**Exercise prompt**
For the entries below, repeat exactly each line starting with the one that contains "1. The hunks in order, without judgement." and going on through the one that contains "- ACT: four", and no others.

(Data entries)
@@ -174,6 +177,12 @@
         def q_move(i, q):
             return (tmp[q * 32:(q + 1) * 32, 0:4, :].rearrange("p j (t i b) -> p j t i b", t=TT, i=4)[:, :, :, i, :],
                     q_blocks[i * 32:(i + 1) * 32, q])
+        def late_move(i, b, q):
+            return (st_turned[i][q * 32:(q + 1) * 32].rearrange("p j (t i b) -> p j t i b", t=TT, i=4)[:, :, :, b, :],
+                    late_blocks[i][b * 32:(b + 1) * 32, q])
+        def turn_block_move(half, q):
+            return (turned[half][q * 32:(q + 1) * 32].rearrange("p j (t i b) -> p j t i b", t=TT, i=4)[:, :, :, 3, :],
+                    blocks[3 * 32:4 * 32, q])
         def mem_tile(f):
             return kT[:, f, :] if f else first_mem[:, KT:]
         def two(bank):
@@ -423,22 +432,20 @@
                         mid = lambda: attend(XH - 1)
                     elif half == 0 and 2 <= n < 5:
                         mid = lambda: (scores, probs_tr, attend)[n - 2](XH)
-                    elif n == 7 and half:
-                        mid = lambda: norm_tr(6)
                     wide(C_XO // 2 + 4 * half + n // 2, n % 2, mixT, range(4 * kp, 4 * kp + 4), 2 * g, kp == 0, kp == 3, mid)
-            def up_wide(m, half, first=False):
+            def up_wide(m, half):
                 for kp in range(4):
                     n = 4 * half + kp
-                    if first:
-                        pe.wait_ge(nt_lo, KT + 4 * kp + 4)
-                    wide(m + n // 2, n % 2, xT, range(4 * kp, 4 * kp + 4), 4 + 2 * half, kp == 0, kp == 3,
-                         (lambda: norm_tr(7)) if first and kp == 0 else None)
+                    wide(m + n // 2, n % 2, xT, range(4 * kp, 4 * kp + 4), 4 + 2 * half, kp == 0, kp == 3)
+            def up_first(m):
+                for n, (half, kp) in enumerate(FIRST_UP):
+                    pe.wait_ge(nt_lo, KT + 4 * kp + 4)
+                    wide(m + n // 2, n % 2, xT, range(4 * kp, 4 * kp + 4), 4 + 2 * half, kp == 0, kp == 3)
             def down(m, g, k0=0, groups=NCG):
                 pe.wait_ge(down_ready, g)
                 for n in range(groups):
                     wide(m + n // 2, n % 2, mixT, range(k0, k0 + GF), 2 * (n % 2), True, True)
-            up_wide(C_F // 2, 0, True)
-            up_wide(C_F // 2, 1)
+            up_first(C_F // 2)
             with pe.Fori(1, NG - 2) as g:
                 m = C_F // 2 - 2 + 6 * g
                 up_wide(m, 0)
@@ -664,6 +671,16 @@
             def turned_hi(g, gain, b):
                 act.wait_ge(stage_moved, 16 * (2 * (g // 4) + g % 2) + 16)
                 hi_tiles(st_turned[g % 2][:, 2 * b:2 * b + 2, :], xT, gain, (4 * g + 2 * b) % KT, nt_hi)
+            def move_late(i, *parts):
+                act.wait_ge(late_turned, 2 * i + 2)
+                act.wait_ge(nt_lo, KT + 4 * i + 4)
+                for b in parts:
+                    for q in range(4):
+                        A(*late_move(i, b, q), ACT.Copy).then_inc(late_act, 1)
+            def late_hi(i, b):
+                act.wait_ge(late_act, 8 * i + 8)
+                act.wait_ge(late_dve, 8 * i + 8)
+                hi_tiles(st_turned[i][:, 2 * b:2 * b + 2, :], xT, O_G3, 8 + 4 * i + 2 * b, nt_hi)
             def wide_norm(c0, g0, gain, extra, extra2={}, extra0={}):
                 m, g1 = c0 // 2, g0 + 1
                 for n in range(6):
...
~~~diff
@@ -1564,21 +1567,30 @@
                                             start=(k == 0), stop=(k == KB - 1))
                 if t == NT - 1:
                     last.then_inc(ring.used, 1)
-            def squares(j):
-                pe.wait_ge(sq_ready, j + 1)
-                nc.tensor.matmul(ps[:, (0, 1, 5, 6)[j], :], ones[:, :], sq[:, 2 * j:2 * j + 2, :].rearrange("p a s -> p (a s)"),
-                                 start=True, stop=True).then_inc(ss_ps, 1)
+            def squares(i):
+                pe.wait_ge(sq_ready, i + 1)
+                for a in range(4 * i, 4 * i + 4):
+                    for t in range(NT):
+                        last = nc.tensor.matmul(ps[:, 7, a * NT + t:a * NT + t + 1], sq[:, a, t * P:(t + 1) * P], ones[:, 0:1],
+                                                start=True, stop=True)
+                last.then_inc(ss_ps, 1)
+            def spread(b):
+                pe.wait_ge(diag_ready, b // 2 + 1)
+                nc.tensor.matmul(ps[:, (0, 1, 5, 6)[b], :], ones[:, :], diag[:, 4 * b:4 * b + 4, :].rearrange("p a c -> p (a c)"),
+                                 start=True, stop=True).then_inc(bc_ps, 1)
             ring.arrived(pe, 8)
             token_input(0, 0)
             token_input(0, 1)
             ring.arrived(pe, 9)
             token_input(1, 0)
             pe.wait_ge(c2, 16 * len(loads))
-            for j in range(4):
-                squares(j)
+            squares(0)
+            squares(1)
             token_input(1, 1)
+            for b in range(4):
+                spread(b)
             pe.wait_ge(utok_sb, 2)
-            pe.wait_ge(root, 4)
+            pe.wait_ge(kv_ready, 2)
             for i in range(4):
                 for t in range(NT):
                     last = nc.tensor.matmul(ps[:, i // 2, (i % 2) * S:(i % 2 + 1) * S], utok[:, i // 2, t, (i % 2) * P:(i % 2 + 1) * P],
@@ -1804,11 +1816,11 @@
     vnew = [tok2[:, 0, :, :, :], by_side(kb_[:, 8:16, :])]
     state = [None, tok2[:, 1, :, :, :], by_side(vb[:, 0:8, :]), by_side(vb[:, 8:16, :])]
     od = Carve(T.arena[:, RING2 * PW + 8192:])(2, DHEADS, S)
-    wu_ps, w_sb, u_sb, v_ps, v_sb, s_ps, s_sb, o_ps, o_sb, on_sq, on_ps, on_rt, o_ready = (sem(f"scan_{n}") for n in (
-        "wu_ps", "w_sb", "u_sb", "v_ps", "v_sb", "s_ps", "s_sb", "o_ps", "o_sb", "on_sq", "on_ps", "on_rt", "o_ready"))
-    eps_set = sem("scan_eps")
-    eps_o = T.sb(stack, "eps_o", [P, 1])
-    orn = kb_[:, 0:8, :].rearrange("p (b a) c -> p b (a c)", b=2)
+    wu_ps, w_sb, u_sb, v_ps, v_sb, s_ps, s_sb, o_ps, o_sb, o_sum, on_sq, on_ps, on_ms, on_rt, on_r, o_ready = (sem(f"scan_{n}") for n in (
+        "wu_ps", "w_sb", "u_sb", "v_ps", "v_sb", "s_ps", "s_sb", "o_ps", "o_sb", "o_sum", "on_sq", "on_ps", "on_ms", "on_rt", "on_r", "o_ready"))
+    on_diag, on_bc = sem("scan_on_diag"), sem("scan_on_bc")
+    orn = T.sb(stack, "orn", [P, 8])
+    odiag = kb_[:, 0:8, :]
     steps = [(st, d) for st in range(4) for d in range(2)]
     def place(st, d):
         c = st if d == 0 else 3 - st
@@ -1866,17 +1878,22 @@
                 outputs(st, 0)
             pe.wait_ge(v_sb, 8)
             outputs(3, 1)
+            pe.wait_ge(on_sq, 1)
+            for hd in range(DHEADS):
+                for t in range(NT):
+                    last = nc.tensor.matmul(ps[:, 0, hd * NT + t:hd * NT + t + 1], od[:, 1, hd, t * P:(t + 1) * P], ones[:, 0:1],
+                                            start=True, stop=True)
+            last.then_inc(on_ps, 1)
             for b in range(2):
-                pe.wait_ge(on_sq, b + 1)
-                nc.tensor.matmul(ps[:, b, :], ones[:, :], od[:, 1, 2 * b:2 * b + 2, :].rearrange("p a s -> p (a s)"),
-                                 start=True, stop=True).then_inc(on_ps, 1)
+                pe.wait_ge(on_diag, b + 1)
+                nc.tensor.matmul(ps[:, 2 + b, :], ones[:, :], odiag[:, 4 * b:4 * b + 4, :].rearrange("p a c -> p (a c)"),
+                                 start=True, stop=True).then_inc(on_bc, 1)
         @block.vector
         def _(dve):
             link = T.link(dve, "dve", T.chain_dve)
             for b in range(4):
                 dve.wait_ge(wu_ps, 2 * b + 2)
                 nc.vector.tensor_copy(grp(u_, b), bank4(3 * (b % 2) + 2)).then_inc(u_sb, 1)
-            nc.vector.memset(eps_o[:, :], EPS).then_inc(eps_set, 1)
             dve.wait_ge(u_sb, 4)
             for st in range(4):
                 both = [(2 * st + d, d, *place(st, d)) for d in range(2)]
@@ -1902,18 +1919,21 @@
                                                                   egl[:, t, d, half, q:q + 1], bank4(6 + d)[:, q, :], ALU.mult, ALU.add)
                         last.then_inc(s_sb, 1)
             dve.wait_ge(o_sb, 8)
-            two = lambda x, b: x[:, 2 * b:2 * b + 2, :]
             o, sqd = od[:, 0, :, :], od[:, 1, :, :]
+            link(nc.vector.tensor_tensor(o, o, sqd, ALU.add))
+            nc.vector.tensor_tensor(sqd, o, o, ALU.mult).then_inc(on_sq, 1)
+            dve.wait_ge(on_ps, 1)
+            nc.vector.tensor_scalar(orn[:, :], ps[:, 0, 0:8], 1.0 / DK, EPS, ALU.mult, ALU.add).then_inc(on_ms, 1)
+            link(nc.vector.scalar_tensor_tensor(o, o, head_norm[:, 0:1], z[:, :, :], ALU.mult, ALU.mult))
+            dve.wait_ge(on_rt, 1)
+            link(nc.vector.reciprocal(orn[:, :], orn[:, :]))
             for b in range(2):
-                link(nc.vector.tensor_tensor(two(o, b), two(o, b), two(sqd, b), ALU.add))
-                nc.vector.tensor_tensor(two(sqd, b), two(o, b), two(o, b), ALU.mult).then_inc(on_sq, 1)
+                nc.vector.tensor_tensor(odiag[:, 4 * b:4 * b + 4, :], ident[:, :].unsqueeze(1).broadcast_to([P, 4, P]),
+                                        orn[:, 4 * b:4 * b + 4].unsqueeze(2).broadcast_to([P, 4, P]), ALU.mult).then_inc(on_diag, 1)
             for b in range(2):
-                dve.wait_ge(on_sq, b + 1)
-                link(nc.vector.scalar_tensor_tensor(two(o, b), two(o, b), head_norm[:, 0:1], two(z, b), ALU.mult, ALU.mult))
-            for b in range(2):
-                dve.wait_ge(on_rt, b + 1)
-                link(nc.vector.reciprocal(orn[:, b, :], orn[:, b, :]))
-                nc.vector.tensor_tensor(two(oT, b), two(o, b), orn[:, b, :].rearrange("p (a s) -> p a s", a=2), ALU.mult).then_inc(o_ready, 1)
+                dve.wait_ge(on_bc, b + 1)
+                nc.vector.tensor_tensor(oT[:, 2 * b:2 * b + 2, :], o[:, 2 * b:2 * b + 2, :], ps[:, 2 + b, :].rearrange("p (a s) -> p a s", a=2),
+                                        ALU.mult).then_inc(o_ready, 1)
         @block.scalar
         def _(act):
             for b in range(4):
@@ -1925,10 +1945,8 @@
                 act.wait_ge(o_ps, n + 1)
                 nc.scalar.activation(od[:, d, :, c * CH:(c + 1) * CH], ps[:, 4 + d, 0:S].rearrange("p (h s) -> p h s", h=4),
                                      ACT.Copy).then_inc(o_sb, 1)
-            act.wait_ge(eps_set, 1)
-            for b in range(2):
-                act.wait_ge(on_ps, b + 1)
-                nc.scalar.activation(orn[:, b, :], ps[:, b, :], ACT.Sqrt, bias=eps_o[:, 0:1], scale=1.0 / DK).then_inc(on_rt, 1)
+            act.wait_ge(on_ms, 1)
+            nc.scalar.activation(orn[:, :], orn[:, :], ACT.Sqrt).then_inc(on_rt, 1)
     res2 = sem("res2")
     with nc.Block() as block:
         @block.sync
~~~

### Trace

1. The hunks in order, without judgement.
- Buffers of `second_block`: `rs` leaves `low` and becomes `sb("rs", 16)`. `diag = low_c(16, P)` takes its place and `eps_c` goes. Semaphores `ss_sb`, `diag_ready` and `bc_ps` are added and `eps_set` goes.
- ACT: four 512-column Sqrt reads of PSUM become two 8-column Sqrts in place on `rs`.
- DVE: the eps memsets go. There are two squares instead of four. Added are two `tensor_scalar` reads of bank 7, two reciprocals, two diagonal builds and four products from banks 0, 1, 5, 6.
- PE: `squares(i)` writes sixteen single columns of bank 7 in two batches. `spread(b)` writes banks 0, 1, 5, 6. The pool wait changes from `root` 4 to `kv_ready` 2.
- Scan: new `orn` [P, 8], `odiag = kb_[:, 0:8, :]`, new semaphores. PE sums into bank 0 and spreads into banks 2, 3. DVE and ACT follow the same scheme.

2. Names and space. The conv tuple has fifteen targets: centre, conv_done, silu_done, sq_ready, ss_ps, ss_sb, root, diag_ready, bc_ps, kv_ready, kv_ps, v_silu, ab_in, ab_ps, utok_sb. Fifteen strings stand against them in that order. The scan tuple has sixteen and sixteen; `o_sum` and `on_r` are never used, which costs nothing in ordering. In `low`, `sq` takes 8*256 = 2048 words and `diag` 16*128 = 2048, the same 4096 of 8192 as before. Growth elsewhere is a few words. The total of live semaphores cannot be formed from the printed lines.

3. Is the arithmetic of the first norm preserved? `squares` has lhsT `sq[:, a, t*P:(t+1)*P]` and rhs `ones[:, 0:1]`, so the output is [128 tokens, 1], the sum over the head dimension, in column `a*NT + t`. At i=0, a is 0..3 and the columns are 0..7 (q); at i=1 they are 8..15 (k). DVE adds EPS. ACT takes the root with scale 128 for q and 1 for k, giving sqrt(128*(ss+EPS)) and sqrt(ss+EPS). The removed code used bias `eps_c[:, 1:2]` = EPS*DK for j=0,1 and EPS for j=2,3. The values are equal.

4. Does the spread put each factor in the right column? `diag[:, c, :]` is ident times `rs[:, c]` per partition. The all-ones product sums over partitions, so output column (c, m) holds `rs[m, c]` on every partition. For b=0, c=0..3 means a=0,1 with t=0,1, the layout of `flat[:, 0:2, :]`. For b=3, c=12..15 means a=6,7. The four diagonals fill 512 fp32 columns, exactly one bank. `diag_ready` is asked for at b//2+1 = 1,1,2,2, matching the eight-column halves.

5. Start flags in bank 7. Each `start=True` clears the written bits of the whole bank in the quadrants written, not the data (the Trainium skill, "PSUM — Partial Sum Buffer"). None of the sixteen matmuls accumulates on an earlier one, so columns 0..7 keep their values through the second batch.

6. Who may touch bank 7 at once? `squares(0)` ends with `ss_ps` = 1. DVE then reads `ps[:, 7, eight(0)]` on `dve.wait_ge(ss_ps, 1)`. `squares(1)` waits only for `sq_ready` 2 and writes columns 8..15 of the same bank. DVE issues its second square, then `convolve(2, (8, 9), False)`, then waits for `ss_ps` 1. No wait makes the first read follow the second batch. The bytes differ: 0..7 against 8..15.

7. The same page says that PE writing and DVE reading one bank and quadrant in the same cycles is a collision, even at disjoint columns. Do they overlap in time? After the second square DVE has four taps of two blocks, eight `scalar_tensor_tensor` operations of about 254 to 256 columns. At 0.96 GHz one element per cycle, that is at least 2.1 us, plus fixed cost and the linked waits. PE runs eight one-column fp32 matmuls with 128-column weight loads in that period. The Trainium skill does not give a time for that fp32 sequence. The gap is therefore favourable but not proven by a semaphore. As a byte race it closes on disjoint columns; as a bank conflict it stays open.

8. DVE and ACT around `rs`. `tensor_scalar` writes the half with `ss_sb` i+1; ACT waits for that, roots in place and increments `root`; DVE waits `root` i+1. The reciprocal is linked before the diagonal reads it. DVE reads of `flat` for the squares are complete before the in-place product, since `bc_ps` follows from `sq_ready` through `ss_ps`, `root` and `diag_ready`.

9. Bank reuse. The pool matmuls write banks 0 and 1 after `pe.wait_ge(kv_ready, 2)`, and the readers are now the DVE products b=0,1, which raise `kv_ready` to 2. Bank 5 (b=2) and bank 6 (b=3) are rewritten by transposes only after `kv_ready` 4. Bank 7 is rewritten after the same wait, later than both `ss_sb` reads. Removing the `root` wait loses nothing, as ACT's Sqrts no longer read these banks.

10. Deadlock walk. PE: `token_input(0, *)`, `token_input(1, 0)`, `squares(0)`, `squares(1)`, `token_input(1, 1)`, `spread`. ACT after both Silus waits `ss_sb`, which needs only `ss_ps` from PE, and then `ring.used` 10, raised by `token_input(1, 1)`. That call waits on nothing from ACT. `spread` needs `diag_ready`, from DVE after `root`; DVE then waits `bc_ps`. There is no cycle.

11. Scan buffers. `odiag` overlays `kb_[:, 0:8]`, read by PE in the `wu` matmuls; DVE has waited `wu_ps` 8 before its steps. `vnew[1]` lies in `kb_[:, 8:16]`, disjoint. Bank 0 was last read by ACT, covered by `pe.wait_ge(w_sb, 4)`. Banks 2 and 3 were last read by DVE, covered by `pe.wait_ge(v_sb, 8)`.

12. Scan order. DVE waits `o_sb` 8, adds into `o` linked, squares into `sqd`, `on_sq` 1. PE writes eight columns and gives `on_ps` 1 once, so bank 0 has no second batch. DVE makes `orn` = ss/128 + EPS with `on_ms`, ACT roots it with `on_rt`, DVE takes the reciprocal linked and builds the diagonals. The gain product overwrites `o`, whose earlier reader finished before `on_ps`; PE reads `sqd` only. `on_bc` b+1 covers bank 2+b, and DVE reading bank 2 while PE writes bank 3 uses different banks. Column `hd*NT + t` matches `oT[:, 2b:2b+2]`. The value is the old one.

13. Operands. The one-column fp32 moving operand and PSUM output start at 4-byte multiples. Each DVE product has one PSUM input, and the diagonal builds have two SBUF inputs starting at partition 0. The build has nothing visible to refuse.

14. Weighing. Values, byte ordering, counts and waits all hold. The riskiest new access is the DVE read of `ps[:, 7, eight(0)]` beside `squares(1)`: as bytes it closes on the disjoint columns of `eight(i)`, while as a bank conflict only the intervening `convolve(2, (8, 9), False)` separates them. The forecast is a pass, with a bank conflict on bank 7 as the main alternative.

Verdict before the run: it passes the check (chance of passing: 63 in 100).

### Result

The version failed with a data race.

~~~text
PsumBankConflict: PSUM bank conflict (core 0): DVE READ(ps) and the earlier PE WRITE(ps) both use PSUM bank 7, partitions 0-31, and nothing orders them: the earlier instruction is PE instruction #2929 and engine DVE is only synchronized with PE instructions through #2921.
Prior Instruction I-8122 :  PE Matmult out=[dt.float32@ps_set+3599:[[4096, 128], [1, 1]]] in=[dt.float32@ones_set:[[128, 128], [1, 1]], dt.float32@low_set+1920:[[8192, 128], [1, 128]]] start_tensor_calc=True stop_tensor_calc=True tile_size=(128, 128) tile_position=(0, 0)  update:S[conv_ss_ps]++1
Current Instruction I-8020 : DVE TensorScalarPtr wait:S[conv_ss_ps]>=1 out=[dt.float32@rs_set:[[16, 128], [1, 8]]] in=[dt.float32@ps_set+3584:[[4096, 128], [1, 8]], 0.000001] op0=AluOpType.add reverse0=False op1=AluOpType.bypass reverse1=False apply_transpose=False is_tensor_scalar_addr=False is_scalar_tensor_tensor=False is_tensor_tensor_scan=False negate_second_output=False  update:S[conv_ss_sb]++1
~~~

**The answer**
1. The hunks in order, without judgement.
- Buffers of `second_block`: `rs` leaves `low` and becomes `sb("rs", 16)`. `diag = low_c(16, P)` takes its place and `eps_c` goes. Semaphores `ss_sb`, `diag_ready` and `bc_ps` are added and `eps_set` goes.
- ACT: four 512-column Sqrt reads of PSUM become two 8-column Sqrts in place on `rs`.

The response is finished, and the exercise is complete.